- Opening Delimiter -

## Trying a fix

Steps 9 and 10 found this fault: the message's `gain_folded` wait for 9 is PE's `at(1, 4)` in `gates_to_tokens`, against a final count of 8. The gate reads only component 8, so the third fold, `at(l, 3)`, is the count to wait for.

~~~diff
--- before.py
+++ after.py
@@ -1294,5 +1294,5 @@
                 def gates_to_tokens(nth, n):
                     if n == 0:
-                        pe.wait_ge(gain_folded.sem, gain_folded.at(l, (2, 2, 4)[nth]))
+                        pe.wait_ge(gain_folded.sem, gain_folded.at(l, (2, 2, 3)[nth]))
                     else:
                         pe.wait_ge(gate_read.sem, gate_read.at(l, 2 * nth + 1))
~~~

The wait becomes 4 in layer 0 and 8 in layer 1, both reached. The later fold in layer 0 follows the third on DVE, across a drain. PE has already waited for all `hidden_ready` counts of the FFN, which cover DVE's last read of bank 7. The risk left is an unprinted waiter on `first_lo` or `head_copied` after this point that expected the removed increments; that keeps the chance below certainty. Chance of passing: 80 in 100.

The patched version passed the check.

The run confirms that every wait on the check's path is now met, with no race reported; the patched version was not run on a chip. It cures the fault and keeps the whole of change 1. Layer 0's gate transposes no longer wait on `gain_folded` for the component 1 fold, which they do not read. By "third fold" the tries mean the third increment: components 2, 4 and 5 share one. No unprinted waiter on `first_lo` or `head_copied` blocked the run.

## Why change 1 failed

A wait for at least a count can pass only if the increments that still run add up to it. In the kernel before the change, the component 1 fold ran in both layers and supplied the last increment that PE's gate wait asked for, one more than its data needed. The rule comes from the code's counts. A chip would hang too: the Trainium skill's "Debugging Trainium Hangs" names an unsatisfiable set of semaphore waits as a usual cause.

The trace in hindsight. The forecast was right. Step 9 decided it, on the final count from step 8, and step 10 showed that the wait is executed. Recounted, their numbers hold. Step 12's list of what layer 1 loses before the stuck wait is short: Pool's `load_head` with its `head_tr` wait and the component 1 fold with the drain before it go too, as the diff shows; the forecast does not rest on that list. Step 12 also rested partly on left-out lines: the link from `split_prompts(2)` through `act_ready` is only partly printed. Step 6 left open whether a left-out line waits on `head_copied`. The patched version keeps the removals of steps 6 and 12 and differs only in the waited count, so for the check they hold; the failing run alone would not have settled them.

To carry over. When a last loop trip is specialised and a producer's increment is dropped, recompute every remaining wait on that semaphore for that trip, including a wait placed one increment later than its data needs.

- Closing Delimiter -

WHAT YOU WILL DO —
Your answer should be only the number of lines in the records that hold the word "data".

RESPONSE AREA —
2